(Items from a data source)
= = = = = = =

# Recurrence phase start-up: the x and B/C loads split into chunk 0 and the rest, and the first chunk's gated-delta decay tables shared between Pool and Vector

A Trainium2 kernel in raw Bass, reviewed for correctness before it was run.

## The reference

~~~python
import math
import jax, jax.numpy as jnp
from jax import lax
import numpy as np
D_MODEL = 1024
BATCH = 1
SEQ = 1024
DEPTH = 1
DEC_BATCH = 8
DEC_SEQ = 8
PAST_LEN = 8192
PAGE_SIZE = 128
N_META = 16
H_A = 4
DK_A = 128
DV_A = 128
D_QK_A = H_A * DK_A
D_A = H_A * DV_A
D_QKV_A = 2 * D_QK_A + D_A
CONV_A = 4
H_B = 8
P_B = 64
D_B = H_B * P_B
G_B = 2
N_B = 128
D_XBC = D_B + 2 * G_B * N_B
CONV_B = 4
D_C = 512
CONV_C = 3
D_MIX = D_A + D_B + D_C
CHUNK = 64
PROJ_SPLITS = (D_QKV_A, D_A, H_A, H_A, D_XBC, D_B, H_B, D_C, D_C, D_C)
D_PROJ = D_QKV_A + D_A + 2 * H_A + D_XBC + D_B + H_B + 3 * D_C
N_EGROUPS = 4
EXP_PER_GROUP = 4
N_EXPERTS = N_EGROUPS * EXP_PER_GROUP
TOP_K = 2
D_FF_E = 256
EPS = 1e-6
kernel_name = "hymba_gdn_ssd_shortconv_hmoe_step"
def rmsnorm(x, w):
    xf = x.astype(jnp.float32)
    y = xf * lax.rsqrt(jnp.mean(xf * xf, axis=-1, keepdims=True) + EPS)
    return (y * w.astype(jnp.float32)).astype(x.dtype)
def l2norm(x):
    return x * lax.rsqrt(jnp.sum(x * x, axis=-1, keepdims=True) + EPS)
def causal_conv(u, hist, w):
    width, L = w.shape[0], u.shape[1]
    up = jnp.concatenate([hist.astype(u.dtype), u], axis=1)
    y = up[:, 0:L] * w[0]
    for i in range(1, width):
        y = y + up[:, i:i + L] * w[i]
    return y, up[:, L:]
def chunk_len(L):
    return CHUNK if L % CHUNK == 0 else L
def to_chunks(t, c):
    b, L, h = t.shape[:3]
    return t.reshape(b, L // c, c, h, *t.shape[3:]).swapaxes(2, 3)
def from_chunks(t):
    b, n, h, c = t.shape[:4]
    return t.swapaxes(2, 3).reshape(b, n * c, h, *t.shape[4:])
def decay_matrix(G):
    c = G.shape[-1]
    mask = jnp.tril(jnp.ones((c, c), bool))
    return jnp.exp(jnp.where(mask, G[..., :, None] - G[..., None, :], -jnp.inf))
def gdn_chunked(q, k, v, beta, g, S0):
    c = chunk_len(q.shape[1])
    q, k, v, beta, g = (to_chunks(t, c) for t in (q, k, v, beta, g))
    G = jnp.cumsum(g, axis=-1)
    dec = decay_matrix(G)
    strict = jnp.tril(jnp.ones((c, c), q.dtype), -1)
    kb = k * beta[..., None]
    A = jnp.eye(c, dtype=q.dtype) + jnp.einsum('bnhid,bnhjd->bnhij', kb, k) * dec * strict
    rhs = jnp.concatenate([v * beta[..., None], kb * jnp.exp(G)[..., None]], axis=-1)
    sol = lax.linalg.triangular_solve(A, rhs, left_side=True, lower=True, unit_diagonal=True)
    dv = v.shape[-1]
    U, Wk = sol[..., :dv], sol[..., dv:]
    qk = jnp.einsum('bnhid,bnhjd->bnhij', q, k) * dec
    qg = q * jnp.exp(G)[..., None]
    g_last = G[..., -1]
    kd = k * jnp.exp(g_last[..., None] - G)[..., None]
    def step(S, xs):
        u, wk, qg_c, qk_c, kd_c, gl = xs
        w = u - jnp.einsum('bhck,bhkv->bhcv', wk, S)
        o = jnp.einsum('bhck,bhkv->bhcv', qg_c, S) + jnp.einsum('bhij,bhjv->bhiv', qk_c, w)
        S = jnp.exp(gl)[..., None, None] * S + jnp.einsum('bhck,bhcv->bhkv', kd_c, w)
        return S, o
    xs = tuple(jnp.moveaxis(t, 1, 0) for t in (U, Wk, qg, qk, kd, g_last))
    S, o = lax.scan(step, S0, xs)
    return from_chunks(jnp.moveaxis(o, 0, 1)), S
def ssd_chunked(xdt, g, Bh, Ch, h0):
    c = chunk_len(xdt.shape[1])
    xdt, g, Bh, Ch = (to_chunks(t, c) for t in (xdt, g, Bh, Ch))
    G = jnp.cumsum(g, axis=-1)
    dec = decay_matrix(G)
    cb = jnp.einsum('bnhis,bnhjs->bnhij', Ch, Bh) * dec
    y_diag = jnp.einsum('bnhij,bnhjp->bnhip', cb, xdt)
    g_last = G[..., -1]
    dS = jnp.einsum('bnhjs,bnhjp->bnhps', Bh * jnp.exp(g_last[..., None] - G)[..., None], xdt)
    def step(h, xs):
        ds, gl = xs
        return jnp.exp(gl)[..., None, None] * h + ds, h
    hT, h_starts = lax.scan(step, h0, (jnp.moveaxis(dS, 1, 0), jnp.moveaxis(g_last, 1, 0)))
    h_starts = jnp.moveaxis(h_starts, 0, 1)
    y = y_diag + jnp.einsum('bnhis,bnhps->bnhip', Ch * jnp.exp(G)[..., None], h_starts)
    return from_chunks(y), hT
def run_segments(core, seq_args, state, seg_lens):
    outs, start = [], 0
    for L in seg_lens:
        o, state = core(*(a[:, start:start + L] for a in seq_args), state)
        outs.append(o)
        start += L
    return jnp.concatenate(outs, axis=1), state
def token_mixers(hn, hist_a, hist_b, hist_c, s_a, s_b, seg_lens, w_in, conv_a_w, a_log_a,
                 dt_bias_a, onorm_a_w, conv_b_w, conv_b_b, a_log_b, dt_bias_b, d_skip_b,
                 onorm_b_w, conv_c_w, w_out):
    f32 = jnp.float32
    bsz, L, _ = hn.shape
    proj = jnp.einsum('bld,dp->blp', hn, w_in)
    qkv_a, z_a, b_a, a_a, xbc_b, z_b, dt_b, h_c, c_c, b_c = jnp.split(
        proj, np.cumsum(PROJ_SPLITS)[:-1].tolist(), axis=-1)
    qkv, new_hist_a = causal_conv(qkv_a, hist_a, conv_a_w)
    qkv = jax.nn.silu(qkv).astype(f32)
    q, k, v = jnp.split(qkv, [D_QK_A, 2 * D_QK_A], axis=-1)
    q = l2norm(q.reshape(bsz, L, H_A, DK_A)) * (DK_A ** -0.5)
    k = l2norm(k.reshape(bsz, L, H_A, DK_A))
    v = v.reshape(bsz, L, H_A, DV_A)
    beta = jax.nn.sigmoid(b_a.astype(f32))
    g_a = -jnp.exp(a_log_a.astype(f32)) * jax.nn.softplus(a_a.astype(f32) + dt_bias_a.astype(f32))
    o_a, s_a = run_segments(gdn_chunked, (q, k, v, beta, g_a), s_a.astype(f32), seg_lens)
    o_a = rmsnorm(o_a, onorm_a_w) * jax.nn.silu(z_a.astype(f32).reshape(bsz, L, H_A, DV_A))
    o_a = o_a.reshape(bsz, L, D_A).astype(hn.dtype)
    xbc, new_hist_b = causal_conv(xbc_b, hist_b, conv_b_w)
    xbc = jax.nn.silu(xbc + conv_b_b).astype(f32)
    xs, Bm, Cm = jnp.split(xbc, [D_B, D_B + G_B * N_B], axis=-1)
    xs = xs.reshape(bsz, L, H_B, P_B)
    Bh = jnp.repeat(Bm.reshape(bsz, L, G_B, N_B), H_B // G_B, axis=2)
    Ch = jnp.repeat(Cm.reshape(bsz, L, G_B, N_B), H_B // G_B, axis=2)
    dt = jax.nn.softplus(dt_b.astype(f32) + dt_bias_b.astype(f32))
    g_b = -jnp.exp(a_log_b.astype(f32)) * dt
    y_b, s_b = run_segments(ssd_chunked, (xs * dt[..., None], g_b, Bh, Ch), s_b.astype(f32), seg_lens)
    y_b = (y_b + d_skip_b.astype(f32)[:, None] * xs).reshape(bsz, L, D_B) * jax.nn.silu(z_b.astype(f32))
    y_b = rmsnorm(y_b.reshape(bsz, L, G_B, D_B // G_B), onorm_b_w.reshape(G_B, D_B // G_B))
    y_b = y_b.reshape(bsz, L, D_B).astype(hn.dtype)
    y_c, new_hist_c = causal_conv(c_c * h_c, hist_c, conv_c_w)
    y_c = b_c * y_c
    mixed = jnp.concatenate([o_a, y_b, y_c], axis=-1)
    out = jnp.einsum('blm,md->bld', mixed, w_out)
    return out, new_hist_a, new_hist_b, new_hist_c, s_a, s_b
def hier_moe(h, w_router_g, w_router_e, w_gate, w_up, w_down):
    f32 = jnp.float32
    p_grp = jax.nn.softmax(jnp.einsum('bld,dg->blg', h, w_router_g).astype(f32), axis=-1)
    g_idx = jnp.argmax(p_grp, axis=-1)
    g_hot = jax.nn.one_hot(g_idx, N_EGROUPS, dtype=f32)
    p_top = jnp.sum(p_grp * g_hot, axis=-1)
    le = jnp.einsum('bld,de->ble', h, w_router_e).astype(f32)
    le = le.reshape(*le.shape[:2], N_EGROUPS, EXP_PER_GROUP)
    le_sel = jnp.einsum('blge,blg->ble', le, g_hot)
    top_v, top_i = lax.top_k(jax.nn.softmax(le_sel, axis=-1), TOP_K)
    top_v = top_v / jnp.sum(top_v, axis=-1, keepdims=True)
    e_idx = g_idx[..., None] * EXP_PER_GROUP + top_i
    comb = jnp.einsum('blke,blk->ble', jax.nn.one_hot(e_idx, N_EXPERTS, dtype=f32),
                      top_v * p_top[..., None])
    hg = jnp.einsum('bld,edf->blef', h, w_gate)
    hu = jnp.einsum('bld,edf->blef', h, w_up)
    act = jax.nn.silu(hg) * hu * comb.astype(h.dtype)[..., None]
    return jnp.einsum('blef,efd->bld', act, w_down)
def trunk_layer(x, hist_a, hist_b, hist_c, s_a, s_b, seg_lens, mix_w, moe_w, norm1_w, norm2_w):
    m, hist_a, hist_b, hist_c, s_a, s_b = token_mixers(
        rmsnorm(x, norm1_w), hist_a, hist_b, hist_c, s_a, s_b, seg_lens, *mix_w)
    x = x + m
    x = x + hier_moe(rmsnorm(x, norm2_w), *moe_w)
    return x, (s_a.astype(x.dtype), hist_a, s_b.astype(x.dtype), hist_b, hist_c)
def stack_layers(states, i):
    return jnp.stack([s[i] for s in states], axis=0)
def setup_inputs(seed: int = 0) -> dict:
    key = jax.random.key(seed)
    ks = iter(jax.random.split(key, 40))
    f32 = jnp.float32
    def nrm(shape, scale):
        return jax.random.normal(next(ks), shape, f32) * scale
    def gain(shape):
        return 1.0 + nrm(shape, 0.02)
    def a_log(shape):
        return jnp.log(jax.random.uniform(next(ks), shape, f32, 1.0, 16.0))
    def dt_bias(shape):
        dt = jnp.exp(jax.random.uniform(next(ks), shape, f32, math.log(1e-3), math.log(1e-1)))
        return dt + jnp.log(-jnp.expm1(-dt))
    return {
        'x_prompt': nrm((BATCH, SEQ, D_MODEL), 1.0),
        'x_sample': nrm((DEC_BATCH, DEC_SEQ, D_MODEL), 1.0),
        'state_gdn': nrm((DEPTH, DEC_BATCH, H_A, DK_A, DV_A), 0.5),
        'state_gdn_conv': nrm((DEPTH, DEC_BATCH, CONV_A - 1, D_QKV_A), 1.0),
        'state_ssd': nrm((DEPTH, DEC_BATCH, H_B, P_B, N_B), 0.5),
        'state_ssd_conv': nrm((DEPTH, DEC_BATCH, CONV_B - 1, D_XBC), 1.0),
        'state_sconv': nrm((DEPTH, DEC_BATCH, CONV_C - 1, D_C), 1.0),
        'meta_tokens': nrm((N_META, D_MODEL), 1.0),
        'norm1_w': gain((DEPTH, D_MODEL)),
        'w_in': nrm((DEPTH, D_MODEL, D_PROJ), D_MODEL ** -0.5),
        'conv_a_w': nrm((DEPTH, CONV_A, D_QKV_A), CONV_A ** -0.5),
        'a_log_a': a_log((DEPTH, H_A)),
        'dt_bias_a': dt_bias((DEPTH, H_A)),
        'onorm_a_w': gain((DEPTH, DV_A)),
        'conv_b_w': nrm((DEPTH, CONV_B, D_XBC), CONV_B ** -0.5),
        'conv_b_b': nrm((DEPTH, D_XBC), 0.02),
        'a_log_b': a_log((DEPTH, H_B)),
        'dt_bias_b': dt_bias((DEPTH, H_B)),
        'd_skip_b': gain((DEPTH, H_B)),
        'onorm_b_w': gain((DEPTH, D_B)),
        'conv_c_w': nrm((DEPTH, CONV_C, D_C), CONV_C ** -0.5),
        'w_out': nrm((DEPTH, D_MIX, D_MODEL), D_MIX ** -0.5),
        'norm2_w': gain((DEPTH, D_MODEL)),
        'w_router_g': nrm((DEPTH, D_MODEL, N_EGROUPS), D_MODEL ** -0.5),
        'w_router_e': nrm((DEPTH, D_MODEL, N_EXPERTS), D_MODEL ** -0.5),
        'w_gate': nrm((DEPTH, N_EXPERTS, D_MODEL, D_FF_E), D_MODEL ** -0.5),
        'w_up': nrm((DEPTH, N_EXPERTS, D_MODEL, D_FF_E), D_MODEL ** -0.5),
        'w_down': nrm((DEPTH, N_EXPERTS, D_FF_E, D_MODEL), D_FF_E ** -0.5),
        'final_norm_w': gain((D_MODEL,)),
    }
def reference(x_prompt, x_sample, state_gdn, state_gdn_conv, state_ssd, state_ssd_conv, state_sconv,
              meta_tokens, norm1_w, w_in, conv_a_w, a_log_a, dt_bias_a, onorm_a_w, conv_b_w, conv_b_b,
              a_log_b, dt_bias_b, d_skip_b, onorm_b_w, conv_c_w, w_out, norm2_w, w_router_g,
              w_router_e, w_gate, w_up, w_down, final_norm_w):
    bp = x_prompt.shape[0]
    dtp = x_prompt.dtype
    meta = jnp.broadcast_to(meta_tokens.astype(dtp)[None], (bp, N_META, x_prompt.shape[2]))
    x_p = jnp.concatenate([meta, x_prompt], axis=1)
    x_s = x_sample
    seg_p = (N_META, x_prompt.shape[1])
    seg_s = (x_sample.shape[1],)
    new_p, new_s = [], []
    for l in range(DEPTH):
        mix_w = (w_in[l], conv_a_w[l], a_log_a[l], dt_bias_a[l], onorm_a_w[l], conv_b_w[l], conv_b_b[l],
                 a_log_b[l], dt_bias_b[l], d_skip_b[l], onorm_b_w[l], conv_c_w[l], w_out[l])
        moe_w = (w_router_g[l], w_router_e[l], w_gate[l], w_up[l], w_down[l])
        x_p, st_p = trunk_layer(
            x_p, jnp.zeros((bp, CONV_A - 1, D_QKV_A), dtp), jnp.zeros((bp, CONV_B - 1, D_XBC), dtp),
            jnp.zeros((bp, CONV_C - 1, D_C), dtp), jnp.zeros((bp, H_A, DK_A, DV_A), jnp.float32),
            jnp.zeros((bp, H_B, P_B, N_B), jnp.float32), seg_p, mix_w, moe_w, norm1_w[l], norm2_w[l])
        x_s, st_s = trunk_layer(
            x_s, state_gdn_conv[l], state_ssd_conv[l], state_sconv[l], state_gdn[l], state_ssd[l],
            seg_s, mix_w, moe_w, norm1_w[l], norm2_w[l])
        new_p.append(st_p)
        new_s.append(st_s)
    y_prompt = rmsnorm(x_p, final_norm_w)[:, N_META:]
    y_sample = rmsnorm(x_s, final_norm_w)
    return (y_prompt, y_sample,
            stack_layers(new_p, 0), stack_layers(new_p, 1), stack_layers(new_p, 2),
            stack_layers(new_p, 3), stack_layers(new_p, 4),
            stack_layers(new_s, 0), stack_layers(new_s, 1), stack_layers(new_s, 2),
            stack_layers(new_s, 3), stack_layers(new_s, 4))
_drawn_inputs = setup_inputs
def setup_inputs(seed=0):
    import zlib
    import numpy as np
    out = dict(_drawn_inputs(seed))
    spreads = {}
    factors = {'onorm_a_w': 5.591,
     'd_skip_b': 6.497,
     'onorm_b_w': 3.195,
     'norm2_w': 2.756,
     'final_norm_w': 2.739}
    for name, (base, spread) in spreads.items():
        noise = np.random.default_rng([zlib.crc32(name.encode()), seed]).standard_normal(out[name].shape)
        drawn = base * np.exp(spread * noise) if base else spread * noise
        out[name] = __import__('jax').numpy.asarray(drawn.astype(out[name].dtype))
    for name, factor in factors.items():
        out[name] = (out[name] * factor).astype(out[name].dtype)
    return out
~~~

= = = = = = =

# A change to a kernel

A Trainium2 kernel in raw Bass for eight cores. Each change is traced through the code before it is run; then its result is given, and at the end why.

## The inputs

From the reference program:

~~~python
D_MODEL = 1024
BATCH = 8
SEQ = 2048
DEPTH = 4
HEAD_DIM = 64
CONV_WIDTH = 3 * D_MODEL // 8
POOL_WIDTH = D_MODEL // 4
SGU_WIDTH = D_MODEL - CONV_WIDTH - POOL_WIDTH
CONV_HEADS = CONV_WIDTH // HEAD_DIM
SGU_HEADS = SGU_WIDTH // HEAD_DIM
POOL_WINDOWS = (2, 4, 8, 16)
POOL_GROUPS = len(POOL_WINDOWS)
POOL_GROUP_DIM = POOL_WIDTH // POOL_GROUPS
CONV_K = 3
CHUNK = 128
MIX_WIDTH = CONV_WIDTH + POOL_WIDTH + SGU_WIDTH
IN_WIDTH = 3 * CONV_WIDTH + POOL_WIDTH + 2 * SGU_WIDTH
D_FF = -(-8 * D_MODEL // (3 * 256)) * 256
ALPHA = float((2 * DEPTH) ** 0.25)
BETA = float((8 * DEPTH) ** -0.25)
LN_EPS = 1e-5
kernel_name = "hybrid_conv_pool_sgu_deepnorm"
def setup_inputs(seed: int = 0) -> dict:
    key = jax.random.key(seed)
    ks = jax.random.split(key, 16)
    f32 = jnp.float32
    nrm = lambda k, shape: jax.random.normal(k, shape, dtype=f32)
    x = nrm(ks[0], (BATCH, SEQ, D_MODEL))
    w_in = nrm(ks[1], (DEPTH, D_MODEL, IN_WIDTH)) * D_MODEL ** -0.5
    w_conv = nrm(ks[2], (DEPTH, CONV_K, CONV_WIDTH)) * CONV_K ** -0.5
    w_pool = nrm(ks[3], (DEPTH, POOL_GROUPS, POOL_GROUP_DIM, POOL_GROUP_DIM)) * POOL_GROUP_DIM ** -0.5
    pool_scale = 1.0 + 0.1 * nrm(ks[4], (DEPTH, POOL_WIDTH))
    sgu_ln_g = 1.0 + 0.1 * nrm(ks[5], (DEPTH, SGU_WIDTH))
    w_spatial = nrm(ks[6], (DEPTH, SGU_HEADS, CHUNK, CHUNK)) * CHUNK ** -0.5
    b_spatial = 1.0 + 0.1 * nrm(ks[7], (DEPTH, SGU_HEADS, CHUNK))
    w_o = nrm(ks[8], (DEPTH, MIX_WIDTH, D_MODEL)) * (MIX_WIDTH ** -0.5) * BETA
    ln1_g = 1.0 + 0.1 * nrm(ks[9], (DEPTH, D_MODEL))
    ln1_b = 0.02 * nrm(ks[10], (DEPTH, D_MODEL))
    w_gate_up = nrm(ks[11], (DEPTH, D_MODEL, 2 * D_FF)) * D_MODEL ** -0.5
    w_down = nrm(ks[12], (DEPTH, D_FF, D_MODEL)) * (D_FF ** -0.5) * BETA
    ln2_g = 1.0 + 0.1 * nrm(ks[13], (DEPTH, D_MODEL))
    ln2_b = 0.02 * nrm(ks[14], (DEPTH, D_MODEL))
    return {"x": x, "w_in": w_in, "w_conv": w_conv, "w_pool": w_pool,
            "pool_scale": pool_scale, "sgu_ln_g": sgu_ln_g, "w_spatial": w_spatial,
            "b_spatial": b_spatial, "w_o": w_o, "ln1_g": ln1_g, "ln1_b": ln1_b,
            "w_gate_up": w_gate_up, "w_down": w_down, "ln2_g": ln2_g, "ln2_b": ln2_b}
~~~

= = = = = = =

## TASK DIRECTIONS
Retype only this portion of the data above: the line containing "# Recurrence phase", the line containing "c = chunk_len(q.shape[1])", and all lines between them, exactly.

## FINISHED TASK
# Recurrence phase start-up: the x and B/C loads split into chunk 0 and the rest, and the first chunk's gated-delta decay tables shared between Pool and Vector

A Trainium2 kernel in raw Bass, reviewed for correctness before it was run.

## The reference

~~~python
import math
import jax, jax.numpy as jnp
from jax import lax
import numpy as np
D_MODEL = 1024
BATCH = 1
SEQ = 1024
DEPTH = 1
DEC_BATCH = 8
DEC_SEQ = 8
PAST_LEN = 8192
PAGE_SIZE = 128
N_META = 16
H_A = 4
DK_A = 128
DV_A = 128
D_QK_A = H_A * DK_A
D_A = H_A * DV_A
D_QKV_A = 2 * D_QK_A + D_A
CONV_A = 4
H_B = 8
P_B = 64
D_B = H_B * P_B
G_B = 2
N_B = 128
D_XBC = D_B + 2 * G_B * N_B
CONV_B = 4
D_C = 512
CONV_C = 3
D_MIX = D_A + D_B + D_C
CHUNK = 64
PROJ_SPLITS = (D_QKV_A, D_A, H_A, H_A, D_XBC, D_B, H_B, D_C, D_C, D_C)
D_PROJ = D_QKV_A + D_A + 2 * H_A + D_XBC + D_B + H_B + 3 * D_C
N_EGROUPS = 4
EXP_PER_GROUP = 4
N_EXPERTS = N_EGROUPS * EXP_PER_GROUP
TOP_K = 2
D_FF_E = 256
EPS = 1e-6
kernel_name = "hymba_gdn_ssd_shortconv_hmoe_step"
def rmsnorm(x, w):
    xf = x.astype(jnp.float32)
    y = xf * lax.rsqrt(jnp.mean(xf * xf, axis=-1, keepdims=True) + EPS)
    return (y * w.astype(jnp.float32)).astype(x.dtype)
def l2norm(x):
    return x * lax.rsqrt(jnp.sum(x * x, axis=-1, keepdims=True) + EPS)
def causal_conv(u, hist, w):
    width, L = w.shape[0], u.shape[1]
    up = jnp.concatenate([hist.astype(u.dtype), u], axis=1)
    y = up[:, 0:L] * w[0]
    for i in range(1, width):
        y = y + up[:, i:i + L] * w[i]
    return y, up[:, L:]
def chunk_len(L):
    return CHUNK if L % CHUNK == 0 else L
def to_chunks(t, c):
    b, L, h = t.shape[:3]
    return t.reshape(b, L // c, c, h, *t.shape[3:]).swapaxes(2, 3)
def from_chunks(t):
    b, n, h, c = t.shape[:4]
    return t.swapaxes(2, 3).reshape(b, n * c, h, *t.shape[4:])
def decay_matrix(G):
    c = G.shape[-1]
    mask = jnp.tril(jnp.ones((c, c), bool))
    return jnp.exp(jnp.where(mask, G[..., :, None] - G[..., None, :], -jnp.inf))
def gdn_chunked(q, k, v, beta, g, S0):
    c = chunk_len(q.shape[1])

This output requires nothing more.